What you have to do: In the entries that follow, the lines from the one with "turns before the" through the one with "in one instruction;" are the ones to write out, exactly and with both ends included. Nothing else should appear.

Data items
::::
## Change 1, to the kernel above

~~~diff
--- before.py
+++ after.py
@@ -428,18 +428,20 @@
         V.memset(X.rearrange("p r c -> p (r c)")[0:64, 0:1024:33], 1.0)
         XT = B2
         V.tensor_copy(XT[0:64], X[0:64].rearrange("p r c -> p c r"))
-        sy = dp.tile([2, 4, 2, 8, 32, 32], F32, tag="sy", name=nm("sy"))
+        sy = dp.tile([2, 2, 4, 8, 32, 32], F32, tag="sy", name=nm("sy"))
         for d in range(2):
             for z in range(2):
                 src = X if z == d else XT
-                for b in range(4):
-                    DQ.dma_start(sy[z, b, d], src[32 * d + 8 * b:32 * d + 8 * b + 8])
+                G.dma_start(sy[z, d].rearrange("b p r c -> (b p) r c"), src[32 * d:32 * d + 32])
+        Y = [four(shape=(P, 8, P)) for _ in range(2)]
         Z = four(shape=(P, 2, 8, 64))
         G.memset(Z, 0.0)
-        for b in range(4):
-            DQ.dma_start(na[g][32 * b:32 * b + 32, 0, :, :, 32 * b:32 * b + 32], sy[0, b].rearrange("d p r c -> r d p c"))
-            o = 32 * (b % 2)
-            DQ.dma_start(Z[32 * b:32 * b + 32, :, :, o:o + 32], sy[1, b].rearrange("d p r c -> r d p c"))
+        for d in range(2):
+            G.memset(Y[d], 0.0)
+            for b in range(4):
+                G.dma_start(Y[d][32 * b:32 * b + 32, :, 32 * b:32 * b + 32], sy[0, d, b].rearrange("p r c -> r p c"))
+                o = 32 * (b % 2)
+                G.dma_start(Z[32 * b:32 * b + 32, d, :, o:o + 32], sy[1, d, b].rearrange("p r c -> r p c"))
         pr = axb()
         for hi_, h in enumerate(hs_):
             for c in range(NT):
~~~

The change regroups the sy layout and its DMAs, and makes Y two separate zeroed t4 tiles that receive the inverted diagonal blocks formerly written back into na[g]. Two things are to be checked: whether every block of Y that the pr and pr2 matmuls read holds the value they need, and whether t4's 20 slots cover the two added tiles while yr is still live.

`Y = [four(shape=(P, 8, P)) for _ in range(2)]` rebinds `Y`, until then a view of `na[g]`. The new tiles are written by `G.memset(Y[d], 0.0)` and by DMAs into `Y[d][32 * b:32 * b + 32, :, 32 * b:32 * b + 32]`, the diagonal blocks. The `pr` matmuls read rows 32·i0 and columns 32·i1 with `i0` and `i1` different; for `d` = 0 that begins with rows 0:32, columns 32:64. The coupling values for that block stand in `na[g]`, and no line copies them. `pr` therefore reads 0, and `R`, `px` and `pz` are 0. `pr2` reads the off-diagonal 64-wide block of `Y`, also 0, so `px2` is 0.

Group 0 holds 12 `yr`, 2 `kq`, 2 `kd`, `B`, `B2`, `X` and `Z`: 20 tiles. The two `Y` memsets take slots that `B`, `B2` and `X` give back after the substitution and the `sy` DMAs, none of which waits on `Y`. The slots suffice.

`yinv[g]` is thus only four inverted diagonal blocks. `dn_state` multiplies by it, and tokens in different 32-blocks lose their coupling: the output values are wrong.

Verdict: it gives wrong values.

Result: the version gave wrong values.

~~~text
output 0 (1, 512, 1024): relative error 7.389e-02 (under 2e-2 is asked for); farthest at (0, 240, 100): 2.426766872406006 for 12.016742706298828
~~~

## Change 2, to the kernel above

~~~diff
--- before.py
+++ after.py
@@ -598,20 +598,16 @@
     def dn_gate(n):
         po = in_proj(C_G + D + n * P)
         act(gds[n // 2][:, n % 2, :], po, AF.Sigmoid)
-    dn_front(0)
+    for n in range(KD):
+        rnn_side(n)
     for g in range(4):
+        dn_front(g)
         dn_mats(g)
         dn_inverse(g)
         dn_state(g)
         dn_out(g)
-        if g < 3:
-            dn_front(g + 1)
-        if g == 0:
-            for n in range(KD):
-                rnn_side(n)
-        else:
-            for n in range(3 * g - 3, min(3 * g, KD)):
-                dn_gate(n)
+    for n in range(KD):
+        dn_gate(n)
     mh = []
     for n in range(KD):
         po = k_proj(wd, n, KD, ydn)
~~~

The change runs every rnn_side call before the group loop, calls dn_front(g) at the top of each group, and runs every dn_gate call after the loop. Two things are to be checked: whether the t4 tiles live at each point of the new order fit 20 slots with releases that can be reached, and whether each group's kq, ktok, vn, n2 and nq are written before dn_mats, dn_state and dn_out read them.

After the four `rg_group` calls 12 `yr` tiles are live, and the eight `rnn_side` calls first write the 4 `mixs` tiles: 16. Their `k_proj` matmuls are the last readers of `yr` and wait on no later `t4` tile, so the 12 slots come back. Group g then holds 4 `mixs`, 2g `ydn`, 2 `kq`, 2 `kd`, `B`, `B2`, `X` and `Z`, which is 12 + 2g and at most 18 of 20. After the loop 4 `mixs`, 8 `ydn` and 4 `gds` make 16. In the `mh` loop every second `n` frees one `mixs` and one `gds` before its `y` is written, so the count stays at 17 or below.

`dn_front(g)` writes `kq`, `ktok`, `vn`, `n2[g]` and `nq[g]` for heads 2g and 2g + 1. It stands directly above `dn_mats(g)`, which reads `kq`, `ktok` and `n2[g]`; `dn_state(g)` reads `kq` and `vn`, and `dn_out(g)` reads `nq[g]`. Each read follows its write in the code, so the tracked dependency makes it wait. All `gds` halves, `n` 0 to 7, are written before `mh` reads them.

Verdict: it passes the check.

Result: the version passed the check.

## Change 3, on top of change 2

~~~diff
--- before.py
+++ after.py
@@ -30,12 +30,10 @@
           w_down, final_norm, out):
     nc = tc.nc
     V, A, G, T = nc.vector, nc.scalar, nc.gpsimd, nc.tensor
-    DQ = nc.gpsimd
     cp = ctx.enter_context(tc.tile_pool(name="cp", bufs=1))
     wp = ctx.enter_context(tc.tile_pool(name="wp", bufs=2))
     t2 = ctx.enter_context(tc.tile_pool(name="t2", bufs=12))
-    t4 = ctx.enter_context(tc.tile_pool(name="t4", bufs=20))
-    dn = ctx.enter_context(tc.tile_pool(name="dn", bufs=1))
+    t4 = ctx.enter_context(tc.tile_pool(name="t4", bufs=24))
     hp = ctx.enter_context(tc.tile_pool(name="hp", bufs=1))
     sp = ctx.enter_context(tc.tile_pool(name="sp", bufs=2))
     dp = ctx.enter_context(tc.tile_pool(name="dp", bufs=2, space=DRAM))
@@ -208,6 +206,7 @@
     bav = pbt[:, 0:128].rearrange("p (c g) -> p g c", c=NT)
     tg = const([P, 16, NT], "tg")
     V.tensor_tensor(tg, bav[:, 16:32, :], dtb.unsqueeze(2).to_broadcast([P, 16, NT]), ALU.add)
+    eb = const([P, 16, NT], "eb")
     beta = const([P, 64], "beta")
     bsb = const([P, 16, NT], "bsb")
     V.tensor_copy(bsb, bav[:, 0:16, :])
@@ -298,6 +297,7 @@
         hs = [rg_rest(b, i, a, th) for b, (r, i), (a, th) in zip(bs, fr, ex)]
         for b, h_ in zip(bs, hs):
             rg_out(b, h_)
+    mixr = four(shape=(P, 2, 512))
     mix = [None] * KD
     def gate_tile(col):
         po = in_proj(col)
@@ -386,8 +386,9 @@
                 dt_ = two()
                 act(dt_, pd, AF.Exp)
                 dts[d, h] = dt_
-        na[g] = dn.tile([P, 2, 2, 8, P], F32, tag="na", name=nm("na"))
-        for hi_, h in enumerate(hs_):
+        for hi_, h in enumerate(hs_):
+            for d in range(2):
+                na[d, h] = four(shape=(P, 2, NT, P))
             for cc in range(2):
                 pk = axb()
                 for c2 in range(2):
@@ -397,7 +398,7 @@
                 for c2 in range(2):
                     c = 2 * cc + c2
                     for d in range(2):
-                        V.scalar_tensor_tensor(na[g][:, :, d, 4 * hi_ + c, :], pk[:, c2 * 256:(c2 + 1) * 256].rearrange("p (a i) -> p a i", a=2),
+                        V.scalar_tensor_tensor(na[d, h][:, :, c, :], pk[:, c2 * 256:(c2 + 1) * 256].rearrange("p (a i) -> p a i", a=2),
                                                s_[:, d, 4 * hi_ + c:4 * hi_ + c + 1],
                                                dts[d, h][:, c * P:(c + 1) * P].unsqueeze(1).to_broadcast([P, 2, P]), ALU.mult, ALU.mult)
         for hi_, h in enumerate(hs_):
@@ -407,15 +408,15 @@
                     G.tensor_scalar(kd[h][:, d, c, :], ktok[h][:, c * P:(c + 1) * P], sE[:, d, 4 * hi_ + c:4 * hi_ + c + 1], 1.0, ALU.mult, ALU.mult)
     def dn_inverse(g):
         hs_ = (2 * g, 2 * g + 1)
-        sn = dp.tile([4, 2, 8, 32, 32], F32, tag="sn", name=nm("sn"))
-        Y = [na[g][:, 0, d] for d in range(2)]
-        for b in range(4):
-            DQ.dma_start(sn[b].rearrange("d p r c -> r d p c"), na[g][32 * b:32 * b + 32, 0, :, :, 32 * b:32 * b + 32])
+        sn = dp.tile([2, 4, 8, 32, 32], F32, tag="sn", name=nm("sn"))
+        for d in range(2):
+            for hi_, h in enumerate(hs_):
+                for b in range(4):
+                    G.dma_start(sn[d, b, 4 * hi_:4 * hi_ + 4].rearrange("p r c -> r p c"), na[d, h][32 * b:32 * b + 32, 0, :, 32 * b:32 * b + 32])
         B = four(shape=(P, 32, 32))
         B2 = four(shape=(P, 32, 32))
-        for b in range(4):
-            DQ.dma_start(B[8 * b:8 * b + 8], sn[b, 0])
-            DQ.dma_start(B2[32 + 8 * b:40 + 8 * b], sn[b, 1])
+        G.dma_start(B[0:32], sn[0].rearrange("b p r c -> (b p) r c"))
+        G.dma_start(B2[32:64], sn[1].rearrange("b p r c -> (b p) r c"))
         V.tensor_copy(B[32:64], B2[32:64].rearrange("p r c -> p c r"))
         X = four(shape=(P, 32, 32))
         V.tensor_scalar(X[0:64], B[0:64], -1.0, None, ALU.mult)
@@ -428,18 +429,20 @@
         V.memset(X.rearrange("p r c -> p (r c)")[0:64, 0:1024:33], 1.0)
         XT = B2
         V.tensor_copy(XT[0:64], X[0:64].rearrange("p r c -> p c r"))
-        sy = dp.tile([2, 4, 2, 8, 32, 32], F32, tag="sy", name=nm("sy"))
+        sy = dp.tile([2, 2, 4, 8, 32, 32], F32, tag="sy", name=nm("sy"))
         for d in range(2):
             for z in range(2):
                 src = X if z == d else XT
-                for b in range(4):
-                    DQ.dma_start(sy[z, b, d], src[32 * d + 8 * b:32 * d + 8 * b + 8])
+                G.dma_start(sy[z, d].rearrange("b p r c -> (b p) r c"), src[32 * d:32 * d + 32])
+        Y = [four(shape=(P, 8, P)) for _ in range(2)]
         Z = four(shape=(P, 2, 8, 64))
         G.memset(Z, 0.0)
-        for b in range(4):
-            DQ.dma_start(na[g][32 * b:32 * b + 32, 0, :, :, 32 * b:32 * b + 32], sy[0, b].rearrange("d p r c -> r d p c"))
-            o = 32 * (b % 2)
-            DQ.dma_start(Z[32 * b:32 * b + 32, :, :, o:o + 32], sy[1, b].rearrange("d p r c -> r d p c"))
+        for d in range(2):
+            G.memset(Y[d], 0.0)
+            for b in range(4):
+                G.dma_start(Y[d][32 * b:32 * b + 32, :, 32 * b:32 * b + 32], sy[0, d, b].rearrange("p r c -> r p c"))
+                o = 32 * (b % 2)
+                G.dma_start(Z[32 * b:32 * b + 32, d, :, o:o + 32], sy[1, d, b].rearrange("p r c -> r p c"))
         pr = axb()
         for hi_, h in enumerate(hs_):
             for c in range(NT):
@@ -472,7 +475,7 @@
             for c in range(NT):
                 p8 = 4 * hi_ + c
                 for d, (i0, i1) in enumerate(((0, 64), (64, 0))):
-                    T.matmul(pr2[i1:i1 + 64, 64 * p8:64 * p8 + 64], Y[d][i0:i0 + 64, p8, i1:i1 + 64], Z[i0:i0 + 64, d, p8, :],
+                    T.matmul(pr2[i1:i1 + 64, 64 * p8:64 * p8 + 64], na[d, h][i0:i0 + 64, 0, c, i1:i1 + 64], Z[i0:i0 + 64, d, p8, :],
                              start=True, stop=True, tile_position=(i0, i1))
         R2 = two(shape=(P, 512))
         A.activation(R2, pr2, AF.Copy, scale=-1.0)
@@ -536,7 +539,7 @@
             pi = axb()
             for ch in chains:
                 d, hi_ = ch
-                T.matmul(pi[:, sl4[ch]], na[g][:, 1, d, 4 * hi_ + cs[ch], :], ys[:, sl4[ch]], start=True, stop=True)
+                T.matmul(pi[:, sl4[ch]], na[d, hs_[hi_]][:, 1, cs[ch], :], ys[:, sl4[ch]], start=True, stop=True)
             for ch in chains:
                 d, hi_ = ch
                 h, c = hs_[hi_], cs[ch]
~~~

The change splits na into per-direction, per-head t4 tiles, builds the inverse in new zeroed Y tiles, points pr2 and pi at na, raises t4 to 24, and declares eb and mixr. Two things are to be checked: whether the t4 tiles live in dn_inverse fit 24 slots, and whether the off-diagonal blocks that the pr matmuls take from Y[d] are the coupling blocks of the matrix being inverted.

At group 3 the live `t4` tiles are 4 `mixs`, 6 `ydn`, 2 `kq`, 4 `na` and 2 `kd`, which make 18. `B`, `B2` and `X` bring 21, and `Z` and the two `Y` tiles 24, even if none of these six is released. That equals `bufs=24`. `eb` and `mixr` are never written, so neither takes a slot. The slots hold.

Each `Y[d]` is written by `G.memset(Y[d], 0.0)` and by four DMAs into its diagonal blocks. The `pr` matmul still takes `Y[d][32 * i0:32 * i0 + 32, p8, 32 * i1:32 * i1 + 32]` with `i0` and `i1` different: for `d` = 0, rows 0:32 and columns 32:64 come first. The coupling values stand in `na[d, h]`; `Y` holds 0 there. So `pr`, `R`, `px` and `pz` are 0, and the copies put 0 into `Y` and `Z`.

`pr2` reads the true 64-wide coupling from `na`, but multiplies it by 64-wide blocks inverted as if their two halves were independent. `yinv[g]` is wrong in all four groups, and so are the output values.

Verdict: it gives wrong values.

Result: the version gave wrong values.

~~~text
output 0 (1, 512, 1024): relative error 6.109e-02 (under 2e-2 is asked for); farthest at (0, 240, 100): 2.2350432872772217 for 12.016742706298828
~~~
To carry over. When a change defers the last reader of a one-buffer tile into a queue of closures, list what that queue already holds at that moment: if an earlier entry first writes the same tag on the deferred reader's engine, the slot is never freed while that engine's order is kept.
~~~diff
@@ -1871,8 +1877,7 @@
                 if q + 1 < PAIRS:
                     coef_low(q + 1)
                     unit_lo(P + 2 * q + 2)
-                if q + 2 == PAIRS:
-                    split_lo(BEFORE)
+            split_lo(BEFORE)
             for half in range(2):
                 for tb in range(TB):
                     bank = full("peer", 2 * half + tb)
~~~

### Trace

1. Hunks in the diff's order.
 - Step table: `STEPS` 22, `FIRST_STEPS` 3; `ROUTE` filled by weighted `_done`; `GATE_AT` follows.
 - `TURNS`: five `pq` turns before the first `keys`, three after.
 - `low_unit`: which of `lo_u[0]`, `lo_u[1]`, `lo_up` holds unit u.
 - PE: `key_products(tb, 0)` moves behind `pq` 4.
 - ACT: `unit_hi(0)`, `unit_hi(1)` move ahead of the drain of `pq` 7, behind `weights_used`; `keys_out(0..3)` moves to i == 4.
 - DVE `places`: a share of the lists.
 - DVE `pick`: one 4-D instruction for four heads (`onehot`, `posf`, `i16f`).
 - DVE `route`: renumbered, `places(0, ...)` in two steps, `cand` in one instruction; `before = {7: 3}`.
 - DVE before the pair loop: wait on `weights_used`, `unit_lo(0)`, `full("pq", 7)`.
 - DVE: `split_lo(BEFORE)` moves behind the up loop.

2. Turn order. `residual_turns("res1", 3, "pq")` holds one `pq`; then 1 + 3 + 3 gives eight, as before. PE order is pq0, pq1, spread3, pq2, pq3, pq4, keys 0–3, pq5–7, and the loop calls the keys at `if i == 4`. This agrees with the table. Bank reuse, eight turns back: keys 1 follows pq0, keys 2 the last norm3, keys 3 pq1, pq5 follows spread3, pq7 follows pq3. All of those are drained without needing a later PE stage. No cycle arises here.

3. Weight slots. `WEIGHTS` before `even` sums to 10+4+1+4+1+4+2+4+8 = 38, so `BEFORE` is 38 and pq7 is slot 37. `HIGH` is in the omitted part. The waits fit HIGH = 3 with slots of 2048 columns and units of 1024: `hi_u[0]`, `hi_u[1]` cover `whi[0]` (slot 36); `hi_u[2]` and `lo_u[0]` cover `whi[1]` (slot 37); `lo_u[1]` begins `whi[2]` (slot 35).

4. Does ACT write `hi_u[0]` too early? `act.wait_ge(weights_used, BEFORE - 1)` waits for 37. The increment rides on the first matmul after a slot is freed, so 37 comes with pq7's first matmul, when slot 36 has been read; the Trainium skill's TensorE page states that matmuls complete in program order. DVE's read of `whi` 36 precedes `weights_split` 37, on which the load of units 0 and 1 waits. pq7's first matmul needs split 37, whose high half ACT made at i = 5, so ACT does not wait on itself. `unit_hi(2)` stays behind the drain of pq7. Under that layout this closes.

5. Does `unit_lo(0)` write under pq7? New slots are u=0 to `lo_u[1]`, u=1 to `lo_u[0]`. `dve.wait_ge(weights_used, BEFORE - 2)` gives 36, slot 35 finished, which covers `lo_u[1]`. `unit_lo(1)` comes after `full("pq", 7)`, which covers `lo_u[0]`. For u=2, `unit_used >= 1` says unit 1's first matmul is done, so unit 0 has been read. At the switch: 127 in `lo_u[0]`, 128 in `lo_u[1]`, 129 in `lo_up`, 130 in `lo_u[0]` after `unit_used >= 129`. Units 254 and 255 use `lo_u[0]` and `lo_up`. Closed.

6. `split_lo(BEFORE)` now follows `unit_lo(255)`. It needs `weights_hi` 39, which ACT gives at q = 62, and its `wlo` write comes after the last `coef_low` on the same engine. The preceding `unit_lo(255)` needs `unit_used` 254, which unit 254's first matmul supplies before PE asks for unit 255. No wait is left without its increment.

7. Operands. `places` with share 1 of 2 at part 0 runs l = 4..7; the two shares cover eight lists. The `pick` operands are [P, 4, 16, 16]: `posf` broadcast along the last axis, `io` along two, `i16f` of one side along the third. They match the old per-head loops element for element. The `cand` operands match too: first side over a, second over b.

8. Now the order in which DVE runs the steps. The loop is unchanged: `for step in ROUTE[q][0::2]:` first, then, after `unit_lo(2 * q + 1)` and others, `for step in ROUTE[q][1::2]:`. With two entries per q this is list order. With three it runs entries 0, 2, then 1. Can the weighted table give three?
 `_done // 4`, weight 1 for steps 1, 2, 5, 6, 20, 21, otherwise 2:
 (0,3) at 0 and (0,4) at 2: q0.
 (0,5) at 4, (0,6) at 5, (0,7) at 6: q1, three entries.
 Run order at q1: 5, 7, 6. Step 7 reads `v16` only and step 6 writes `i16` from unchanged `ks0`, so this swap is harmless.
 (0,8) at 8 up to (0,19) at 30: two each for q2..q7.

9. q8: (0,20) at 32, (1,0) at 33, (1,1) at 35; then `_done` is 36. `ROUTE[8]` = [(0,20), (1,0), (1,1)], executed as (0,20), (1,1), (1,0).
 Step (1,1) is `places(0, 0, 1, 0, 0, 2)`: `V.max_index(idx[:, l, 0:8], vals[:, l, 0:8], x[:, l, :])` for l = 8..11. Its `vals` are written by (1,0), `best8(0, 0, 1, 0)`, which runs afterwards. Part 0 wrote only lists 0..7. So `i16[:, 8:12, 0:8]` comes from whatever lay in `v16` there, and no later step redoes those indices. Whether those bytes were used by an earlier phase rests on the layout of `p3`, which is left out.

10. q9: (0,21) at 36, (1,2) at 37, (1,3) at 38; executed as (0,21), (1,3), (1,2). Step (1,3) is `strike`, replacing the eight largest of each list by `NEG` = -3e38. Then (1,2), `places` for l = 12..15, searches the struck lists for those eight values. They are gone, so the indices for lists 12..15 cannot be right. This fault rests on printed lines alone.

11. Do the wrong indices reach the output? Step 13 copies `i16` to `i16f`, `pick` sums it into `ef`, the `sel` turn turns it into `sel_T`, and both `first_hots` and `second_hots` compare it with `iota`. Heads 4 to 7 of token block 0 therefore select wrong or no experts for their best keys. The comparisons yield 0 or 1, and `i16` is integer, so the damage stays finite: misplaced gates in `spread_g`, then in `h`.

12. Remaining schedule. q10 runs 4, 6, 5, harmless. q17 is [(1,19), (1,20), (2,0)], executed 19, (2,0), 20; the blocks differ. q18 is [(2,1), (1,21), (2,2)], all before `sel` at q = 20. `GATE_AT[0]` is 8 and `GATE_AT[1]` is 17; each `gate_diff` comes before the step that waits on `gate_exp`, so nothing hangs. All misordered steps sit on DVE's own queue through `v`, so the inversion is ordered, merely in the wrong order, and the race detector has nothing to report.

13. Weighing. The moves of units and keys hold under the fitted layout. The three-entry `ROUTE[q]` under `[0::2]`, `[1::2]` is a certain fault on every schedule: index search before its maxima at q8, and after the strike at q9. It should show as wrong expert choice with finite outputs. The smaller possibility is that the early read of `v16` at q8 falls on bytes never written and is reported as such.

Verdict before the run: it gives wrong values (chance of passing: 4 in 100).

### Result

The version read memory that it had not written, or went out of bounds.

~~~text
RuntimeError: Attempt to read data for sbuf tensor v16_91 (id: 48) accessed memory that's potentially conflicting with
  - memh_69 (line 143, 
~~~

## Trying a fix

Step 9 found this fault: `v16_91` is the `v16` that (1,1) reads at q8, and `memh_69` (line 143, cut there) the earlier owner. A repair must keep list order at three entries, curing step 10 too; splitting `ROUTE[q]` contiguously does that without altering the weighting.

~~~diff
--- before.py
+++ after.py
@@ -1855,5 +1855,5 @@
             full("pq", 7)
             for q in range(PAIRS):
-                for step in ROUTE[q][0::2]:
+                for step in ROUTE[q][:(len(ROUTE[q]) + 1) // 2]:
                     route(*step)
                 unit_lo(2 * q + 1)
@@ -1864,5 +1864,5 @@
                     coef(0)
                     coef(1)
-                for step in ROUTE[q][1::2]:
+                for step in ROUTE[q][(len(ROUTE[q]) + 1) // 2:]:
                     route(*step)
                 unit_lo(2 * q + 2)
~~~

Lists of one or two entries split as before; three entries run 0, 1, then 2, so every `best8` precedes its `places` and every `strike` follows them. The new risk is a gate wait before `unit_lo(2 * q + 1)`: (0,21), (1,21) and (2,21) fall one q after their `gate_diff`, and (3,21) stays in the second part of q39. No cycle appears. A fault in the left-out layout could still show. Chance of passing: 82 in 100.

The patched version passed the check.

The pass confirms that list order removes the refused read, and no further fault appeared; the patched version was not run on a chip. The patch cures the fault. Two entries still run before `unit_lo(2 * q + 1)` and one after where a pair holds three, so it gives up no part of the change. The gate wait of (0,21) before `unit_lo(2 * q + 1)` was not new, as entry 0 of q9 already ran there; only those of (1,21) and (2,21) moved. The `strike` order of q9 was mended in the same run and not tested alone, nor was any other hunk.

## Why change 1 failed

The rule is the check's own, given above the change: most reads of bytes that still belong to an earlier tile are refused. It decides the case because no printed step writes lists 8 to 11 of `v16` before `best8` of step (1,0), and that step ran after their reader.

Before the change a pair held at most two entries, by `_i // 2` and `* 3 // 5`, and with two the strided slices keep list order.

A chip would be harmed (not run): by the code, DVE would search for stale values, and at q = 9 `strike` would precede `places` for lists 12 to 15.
::::
Answer to the problem:
 - `TURNS`: five `pq` turns before the first `keys`, three after.
 - `low_unit`: which of `lo_u[0]`, `lo_u[1]`, `lo_up` holds unit u.
 - PE: `key_products(tb, 0)` moves behind `pq` 4.
 - ACT: `unit_hi(0)`, `unit_hi(1)` move ahead of the drain of `pq` 7, behind `weights_used`; `keys_out(0..3)` moves to i == 4.
 - DVE `places`: a share of the lists.
 - DVE `pick`: one 4-D instruction for four heads (`onehot`, `posf`, `i16f`).
 - DVE `route`: renumbered, `places(0, ...)` in two steps, `cand` in one instruction; `before = {7: 3}`.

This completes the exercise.